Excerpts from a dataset
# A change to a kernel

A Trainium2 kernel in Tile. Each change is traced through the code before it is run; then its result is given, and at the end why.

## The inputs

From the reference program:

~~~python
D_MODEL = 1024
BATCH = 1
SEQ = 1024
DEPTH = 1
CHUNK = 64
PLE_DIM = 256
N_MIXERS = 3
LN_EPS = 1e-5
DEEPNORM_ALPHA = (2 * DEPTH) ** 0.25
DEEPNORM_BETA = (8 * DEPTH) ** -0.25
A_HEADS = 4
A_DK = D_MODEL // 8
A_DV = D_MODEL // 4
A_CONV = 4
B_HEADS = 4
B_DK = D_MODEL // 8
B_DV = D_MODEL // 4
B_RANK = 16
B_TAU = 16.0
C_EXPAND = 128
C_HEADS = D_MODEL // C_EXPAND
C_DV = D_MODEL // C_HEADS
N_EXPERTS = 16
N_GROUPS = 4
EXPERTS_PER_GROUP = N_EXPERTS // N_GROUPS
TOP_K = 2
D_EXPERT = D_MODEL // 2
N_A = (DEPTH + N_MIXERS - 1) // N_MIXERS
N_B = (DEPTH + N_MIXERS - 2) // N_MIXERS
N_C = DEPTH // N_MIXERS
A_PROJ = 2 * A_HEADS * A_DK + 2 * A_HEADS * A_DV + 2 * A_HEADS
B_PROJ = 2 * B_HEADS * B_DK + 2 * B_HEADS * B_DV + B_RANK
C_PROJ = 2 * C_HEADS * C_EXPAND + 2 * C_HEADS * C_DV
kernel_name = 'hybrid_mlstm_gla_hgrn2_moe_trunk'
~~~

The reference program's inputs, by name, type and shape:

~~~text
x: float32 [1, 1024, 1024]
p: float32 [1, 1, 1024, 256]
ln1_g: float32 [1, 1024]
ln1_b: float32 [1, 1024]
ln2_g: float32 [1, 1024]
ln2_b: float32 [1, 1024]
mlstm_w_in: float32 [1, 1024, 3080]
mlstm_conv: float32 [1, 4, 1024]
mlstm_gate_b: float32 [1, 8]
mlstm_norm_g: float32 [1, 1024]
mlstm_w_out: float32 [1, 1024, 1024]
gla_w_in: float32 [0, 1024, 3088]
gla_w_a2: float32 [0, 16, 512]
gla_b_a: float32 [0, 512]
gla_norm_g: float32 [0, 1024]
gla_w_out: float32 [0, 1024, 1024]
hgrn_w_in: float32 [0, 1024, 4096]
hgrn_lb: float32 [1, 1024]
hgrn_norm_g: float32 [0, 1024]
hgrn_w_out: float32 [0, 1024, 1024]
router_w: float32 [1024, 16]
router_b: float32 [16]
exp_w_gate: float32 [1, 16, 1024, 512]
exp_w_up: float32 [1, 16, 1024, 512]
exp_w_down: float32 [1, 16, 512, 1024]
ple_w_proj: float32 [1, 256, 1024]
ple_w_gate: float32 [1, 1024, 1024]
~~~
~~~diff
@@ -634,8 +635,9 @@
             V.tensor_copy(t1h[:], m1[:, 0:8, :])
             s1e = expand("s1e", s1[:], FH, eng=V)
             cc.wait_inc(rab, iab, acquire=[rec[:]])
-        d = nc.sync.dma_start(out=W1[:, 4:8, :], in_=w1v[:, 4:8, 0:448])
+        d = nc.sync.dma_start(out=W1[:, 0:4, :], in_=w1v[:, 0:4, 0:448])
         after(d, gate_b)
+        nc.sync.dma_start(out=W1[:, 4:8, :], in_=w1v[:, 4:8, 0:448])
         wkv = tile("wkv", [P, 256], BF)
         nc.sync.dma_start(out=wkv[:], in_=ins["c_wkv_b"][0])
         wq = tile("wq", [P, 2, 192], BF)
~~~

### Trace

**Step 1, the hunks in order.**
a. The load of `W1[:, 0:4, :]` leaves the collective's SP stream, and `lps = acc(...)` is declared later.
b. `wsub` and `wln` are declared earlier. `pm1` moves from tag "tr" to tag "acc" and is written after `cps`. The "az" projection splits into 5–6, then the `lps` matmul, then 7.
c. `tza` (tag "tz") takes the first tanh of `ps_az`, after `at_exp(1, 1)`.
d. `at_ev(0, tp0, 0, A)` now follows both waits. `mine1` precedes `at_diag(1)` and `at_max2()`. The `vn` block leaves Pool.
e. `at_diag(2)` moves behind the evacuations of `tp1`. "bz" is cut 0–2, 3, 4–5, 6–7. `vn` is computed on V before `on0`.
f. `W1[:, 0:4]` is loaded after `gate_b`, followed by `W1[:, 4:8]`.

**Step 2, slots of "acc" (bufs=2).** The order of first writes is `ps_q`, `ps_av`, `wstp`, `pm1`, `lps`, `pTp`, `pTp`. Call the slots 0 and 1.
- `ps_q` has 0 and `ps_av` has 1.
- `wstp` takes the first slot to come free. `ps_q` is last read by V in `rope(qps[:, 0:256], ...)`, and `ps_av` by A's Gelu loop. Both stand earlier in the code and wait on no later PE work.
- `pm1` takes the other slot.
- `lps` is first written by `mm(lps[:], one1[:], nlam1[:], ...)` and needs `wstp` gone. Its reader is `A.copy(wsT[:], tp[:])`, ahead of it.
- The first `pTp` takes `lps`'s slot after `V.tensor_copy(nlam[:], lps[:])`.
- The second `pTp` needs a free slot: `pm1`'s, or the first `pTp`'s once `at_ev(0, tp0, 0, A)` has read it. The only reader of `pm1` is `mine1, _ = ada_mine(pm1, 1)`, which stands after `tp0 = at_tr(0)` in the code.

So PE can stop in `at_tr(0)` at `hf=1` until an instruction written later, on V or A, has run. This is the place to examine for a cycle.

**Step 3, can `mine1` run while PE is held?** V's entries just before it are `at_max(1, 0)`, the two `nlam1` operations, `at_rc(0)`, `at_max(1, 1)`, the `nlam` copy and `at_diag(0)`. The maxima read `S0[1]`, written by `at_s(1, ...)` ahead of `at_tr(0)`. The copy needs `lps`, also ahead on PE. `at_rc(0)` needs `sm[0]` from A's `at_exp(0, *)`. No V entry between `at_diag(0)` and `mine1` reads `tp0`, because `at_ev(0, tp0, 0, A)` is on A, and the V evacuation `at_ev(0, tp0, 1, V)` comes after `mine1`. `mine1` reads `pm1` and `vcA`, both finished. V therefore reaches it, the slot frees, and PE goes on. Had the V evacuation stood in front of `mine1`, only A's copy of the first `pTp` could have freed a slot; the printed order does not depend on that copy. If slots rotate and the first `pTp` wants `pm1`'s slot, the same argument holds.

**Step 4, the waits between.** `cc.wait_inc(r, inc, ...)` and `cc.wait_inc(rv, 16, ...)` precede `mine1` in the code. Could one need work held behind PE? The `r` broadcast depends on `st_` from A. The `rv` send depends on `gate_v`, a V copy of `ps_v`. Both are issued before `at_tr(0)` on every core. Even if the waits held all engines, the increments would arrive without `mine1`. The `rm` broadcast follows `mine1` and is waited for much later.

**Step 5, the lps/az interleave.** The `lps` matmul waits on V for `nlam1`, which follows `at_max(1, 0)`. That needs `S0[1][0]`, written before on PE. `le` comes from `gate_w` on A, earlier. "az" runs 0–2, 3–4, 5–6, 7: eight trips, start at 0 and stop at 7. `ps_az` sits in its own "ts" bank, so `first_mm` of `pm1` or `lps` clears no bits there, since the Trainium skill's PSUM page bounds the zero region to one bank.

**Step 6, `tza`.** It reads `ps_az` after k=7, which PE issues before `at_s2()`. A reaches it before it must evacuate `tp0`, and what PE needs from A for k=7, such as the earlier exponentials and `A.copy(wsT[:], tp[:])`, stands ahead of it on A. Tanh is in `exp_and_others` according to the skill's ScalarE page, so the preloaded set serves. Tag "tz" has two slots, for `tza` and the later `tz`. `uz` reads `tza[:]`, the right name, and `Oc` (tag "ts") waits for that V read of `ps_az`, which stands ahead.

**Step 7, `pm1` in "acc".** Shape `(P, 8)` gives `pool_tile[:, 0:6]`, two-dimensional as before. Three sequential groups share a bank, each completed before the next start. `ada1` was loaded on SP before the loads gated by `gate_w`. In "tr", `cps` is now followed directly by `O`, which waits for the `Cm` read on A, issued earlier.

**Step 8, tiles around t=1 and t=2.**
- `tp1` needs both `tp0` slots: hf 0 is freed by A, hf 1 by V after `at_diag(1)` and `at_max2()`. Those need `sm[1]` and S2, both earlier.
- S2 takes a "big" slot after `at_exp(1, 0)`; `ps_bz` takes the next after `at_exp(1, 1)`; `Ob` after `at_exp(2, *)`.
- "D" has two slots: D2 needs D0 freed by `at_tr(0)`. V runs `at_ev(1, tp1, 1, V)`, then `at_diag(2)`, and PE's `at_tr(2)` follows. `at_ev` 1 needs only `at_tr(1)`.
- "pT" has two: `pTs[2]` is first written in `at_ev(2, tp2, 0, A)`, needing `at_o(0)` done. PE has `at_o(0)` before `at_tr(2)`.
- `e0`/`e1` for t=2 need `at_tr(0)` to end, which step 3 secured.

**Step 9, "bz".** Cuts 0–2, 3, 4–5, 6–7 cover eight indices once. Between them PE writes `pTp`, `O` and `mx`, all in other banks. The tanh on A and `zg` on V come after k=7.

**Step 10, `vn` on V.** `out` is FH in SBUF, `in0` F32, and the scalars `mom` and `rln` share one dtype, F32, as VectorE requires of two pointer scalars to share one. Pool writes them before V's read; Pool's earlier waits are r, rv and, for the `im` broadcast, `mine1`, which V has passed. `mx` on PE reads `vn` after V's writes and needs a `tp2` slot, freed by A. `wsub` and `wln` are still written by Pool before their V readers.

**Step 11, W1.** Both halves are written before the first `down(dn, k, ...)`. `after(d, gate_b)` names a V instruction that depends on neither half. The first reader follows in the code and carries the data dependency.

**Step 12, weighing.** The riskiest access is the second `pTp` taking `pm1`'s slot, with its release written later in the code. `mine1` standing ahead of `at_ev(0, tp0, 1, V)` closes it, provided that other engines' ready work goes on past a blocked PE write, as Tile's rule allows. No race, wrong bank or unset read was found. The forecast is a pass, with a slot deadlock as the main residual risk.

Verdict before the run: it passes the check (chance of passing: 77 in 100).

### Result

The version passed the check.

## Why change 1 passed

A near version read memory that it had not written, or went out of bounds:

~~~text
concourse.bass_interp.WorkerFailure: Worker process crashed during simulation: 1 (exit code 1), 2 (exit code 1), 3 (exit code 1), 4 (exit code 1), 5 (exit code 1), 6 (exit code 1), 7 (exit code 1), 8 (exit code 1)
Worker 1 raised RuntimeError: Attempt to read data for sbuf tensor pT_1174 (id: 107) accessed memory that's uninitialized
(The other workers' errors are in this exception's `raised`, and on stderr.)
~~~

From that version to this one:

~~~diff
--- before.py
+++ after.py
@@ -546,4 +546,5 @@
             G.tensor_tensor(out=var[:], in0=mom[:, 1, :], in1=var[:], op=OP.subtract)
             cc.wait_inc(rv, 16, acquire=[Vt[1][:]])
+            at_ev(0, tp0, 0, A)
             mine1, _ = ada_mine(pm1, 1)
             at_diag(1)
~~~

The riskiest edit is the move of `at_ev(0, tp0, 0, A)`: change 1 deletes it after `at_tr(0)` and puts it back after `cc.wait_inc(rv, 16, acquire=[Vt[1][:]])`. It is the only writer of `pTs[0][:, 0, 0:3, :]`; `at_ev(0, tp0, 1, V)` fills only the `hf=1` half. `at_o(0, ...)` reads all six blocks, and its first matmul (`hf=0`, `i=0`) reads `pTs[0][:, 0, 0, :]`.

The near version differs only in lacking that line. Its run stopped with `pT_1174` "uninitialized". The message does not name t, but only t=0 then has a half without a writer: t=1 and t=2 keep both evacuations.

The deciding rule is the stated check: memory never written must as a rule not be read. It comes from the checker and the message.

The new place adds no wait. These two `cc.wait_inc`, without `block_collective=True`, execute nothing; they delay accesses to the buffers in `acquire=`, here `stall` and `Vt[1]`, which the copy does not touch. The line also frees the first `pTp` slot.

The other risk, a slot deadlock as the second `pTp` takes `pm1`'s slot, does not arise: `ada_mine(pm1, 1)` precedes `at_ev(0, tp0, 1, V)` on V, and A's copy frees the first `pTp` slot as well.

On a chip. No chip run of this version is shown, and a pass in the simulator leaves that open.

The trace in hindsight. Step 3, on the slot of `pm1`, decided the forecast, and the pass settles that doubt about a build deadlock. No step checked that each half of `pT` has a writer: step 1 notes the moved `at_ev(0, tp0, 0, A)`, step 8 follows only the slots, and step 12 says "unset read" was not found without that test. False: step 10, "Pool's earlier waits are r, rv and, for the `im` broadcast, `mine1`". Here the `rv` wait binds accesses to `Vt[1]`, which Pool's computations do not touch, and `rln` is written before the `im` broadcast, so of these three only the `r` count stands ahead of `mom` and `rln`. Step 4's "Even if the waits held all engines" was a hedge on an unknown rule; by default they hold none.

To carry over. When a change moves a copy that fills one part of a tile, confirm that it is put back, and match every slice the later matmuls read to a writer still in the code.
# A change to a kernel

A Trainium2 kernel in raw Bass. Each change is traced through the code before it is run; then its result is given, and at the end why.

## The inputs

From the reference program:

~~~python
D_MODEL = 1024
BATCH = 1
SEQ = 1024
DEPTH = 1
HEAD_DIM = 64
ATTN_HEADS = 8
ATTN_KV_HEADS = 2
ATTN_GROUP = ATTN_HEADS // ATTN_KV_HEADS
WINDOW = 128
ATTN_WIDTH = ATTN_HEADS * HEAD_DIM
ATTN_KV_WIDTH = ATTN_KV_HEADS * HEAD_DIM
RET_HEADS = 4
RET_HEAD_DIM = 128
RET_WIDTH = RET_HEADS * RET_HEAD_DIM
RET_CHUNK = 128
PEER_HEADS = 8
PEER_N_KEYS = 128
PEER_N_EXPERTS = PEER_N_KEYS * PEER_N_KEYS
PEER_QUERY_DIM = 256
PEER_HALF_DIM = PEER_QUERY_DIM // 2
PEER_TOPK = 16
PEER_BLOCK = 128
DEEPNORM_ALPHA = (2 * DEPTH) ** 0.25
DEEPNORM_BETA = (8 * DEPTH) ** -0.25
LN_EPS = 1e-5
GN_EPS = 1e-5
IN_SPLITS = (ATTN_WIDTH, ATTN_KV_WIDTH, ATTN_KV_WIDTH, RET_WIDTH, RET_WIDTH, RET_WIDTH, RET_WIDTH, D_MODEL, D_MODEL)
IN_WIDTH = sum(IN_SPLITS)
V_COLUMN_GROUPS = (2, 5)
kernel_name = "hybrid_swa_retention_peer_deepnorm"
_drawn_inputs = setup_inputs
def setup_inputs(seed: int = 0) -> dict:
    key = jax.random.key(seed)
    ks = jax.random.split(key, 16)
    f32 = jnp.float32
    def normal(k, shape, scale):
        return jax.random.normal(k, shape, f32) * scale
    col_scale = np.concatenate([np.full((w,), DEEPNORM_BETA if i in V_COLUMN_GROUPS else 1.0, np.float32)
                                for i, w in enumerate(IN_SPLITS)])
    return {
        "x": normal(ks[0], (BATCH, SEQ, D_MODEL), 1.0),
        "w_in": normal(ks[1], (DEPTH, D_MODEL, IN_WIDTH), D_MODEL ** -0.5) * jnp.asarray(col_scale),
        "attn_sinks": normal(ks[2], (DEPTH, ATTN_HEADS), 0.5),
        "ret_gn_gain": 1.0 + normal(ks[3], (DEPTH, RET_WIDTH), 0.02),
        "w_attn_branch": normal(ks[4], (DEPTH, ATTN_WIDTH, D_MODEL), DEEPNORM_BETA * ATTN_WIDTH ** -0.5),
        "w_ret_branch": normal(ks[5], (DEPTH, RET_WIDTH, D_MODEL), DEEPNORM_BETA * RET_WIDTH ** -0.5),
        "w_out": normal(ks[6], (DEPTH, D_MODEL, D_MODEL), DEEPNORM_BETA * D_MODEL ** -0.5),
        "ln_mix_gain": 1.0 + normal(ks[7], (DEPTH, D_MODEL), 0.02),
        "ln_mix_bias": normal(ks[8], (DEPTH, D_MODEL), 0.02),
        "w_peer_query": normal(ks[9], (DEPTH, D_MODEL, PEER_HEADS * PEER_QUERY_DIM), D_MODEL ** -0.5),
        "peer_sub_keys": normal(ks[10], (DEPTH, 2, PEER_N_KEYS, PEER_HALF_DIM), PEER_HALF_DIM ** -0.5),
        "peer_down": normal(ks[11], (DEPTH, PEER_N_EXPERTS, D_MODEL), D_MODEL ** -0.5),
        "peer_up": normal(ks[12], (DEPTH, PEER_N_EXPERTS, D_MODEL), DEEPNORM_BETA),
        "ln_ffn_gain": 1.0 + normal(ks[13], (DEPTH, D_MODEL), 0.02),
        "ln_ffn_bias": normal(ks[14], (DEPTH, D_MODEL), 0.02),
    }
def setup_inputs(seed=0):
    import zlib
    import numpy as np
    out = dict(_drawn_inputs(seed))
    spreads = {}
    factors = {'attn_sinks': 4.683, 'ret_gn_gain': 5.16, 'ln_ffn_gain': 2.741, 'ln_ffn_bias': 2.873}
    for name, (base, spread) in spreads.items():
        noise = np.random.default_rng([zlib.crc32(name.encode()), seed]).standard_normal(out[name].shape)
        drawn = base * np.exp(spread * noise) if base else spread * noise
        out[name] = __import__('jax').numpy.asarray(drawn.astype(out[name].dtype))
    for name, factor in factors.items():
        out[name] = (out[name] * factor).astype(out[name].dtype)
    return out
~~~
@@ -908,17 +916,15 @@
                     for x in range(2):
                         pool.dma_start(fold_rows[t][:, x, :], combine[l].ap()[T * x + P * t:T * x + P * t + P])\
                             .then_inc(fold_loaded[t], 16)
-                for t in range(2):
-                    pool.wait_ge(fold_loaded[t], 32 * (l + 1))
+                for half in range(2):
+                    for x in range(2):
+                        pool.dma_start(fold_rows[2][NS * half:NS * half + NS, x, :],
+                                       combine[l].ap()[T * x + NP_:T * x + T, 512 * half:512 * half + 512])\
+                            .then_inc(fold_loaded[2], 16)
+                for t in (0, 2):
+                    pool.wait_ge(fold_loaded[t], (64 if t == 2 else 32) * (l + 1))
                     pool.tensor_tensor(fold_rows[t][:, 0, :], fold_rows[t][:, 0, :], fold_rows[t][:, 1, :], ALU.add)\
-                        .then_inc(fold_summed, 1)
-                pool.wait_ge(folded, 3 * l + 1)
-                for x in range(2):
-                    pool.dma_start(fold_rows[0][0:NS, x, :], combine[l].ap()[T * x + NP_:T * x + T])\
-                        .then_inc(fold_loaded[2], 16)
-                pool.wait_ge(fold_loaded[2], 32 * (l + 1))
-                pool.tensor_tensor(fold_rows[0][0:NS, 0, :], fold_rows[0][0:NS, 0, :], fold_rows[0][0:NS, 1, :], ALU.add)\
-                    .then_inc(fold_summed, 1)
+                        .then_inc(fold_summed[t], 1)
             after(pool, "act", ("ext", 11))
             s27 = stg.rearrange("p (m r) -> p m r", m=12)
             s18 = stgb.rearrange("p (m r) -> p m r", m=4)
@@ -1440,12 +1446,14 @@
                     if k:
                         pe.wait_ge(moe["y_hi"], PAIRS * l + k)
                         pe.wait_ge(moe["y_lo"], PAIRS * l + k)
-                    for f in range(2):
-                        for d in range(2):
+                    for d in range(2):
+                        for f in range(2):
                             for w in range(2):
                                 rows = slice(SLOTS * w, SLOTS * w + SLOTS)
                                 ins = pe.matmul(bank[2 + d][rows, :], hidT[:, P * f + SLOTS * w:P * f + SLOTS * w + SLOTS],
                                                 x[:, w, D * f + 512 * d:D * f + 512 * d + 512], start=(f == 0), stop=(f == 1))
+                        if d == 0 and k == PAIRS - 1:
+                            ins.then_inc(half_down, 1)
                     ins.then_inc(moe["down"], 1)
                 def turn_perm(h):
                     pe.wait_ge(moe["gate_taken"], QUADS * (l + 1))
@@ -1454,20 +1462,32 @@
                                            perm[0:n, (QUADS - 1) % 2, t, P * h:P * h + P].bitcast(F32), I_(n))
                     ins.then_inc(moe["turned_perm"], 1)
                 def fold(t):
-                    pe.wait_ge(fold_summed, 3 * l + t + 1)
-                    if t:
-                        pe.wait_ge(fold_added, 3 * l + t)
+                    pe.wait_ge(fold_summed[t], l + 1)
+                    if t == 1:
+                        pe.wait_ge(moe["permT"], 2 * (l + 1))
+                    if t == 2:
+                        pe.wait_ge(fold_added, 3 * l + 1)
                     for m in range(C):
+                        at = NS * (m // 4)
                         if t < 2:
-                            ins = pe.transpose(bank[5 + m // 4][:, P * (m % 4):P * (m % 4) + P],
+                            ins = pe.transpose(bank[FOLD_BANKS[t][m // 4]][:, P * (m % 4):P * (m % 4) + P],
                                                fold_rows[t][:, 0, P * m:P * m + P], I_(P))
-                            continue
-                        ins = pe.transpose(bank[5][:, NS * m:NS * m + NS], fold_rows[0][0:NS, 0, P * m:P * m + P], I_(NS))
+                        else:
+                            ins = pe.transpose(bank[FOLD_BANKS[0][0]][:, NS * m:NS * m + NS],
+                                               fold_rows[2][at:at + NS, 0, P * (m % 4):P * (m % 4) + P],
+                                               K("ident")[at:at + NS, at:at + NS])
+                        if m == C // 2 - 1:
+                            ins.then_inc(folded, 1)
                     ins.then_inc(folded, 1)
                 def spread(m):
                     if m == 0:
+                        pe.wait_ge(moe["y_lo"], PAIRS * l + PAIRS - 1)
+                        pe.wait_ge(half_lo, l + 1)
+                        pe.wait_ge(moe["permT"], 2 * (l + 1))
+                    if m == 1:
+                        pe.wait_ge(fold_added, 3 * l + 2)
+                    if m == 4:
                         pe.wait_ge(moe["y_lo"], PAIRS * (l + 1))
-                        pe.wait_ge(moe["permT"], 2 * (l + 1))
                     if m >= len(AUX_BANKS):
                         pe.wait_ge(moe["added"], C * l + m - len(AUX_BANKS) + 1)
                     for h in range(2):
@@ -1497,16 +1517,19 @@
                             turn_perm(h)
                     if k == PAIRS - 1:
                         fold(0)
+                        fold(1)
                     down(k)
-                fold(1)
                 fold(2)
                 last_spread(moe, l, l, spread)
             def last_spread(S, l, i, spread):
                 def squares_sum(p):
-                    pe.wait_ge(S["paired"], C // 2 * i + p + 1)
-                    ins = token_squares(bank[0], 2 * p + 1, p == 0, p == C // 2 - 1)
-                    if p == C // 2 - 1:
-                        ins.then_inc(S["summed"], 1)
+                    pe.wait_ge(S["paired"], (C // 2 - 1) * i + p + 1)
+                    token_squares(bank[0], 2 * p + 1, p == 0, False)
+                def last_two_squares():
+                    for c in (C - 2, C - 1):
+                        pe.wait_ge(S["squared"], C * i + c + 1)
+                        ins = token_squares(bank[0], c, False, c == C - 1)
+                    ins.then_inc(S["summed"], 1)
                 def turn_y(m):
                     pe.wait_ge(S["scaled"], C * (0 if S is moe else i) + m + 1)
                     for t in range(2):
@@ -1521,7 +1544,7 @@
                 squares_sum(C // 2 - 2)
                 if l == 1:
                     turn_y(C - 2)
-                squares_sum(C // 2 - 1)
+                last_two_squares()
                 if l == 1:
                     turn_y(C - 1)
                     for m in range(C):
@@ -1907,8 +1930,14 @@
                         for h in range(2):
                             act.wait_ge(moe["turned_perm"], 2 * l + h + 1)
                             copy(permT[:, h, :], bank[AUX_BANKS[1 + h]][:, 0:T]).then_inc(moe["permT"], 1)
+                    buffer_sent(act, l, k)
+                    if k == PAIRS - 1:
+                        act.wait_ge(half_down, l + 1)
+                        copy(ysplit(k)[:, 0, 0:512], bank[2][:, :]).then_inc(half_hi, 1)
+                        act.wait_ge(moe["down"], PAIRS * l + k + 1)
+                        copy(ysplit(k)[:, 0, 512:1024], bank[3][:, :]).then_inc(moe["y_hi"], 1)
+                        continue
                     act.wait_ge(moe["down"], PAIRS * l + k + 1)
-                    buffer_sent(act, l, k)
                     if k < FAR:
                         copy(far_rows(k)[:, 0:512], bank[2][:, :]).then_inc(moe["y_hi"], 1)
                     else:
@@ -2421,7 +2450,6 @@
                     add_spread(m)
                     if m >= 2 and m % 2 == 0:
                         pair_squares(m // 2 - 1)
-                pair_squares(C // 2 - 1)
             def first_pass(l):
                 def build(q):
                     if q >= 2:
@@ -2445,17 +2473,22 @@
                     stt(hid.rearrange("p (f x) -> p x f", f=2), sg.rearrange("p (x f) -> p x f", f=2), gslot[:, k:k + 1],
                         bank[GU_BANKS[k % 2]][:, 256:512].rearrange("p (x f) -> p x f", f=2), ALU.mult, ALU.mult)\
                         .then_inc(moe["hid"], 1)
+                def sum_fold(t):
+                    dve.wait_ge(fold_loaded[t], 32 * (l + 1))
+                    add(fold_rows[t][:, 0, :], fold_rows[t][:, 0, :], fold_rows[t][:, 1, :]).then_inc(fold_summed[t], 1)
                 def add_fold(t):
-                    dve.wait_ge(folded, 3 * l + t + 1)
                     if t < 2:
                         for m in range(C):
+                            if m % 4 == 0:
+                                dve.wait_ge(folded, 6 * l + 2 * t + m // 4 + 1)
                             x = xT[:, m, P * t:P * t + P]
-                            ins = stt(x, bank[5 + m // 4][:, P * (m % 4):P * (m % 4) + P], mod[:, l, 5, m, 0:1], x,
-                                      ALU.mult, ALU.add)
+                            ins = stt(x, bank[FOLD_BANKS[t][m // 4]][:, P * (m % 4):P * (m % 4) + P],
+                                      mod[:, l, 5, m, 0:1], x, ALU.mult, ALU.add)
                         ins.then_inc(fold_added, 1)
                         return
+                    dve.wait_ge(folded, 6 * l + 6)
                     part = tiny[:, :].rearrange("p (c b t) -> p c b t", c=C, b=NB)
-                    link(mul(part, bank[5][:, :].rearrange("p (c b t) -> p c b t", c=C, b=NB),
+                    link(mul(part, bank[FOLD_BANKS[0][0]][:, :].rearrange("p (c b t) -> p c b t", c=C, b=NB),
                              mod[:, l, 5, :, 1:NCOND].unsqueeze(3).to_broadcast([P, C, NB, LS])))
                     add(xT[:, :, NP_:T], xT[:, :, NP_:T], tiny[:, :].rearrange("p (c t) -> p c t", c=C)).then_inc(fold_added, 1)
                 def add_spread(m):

> Task objective
Take the lines above from the one containing "a. The load" to the one containing "the first tanh" and retype them exactly, both ends included, with nothing added.

> Response for this exercise
a. The load of `W1[:, 0:4, :]` leaves the collective's SP stream, and `lps = acc(...)` is declared later.
b. `wsub` and `wln` are declared earlier. `pm1` moves from tag "tr" to tag "acc" and is written after `cps`. The "az" projection splits into 5–6, then the `lps` matmul, then 7.
c. `tza` (tag "tz") takes the first tanh of `ps_az`, after `at_exp(1, 1)`.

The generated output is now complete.